# How to complete this task:
Search the listing below for the word "live" and copy each line that holds it.

# Provided entries:
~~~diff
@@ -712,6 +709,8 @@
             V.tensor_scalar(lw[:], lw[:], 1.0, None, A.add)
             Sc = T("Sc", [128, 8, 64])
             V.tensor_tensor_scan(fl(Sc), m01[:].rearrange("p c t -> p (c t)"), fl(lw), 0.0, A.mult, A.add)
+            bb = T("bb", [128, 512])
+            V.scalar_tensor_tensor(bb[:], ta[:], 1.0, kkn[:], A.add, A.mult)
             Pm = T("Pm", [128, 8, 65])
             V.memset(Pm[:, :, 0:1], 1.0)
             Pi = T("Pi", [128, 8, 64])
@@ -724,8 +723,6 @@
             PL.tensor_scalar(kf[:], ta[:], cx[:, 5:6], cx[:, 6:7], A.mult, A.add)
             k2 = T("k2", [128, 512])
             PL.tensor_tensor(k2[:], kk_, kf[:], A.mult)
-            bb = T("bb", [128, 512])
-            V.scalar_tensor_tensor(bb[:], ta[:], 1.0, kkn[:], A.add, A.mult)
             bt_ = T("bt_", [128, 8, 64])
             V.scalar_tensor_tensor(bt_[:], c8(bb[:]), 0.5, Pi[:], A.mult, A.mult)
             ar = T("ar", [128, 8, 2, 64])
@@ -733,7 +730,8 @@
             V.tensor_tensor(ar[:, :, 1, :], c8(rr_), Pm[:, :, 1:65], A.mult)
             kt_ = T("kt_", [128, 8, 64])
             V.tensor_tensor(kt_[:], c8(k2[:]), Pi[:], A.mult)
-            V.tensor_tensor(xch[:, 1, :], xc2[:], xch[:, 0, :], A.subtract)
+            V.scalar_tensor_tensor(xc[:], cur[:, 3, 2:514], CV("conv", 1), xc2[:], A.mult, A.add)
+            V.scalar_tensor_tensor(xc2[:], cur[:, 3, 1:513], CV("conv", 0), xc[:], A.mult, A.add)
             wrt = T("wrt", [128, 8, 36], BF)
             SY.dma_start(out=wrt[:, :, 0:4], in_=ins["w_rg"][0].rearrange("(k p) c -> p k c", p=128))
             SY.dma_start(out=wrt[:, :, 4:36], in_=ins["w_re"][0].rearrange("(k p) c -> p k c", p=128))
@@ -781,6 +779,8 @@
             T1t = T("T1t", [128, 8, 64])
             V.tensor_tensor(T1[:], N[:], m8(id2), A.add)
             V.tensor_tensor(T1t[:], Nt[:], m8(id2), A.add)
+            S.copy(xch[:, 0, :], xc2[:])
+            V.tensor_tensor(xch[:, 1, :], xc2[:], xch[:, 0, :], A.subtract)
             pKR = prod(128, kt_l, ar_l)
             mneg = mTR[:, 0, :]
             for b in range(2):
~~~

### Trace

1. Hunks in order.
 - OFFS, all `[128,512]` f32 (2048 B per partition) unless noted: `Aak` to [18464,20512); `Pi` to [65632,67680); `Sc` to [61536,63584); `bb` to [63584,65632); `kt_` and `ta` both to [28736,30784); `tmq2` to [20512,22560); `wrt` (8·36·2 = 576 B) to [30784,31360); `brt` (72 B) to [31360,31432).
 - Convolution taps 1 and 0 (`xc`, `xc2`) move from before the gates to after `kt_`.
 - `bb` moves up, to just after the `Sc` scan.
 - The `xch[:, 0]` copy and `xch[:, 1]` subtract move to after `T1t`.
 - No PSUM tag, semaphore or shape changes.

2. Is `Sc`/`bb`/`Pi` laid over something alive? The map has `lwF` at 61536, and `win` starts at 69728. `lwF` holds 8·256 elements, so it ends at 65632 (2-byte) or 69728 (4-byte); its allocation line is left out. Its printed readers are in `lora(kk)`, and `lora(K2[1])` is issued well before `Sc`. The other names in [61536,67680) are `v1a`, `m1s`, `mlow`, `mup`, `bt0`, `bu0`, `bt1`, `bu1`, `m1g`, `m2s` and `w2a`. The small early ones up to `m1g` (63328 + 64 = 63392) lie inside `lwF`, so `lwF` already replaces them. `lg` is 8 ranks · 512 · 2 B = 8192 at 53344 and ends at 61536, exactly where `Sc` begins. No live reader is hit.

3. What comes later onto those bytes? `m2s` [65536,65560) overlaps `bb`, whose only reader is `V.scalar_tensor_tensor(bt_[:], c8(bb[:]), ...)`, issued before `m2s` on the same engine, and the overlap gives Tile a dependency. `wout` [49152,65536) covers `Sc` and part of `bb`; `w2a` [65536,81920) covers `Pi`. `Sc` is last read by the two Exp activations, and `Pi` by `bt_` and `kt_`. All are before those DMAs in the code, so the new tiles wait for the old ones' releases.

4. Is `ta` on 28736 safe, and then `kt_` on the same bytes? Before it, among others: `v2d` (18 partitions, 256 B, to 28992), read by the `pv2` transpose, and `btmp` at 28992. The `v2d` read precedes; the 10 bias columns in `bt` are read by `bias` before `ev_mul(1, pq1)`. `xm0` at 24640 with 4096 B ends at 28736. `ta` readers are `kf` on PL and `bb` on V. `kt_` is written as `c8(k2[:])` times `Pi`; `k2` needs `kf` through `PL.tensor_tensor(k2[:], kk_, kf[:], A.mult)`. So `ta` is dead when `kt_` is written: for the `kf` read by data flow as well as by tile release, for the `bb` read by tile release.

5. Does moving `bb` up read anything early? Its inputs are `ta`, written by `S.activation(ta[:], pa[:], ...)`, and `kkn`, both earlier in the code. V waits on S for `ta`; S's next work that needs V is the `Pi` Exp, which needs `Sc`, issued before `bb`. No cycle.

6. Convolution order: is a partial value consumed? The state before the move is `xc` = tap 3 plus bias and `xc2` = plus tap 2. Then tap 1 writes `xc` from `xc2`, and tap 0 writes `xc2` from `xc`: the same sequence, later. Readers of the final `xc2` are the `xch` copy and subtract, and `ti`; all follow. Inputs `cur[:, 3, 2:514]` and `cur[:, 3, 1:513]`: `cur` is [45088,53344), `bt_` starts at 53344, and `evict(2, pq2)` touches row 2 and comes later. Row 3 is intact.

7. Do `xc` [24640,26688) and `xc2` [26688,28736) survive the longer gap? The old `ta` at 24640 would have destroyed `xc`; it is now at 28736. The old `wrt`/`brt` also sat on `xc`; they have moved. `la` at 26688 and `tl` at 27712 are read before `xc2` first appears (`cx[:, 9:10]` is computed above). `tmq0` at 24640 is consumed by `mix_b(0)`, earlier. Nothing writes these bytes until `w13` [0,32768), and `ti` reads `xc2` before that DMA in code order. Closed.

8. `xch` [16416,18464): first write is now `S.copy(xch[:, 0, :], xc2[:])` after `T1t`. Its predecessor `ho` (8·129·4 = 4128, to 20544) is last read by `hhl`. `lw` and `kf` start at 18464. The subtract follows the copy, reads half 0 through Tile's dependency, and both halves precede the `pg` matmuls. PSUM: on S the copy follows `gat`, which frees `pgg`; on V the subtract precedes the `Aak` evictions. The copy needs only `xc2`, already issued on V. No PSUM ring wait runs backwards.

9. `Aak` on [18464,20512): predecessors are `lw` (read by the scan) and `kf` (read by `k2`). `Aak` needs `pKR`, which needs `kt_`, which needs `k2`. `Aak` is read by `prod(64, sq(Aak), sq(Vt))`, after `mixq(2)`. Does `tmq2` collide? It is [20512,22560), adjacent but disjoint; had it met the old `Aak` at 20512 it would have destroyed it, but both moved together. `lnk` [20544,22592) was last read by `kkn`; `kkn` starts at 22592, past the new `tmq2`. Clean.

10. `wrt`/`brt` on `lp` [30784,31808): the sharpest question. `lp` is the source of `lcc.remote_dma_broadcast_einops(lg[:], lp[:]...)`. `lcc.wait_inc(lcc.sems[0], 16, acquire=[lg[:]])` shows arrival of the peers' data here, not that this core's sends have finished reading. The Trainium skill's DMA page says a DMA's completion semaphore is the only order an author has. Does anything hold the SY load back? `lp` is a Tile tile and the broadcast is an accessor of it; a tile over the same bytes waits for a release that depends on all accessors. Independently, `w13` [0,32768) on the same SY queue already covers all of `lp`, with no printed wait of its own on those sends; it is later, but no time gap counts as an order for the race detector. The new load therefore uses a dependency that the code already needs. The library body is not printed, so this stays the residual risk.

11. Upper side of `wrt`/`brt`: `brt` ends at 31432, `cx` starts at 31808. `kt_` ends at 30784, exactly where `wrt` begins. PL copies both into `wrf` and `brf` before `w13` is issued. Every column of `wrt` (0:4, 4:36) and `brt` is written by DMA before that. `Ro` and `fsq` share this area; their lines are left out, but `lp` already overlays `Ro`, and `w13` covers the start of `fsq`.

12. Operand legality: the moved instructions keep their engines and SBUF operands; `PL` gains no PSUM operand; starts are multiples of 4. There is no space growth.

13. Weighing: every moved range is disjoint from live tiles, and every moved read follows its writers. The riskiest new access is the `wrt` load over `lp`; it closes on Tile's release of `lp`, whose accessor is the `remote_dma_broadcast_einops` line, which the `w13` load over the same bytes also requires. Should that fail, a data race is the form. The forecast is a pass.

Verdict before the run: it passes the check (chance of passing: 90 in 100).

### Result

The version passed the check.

# Finished task:
2. Is `Sc`/`bb`/`Pi` laid over something alive? The map has `lwF` at 61536, and `win` starts at 69728. `lwF` holds 8·256 elements, so it ends at 65632 (2-byte) or 69728 (4-byte); its allocation line is left out. Its printed readers are in `lora(kk)`, and `lora(K2[1])` is issued well before `Sc`. The other names in [61536,67680) are `v1a`, `m1s`, `mlow`, `mup`, `bt0`, `bu0`, `bt1`, `bu1`, `m1g`, `m2s` and `w2a`. The small early ones up to `m1g` (63328 + 64 = 63392) lie inside `lwF`, so `lwF` already replaces them. `lg` is 8 ranks · 512 · 2 B = 8192 at 53344 and ends at 61536, exactly where `Sc` begins. No live reader is hit.
13. Weighing: every moved range is disjoint from live tiles, and every moved read follows its writers. The riskiest new access is the `wrt` load over `lp`; it closes on Tile's release of `lp`, whose accessor is the `remote_dma_broadcast_einops` line, which the `w13` load over the same bytes also requires. Should that fail, a data race is the form. The forecast is a pass.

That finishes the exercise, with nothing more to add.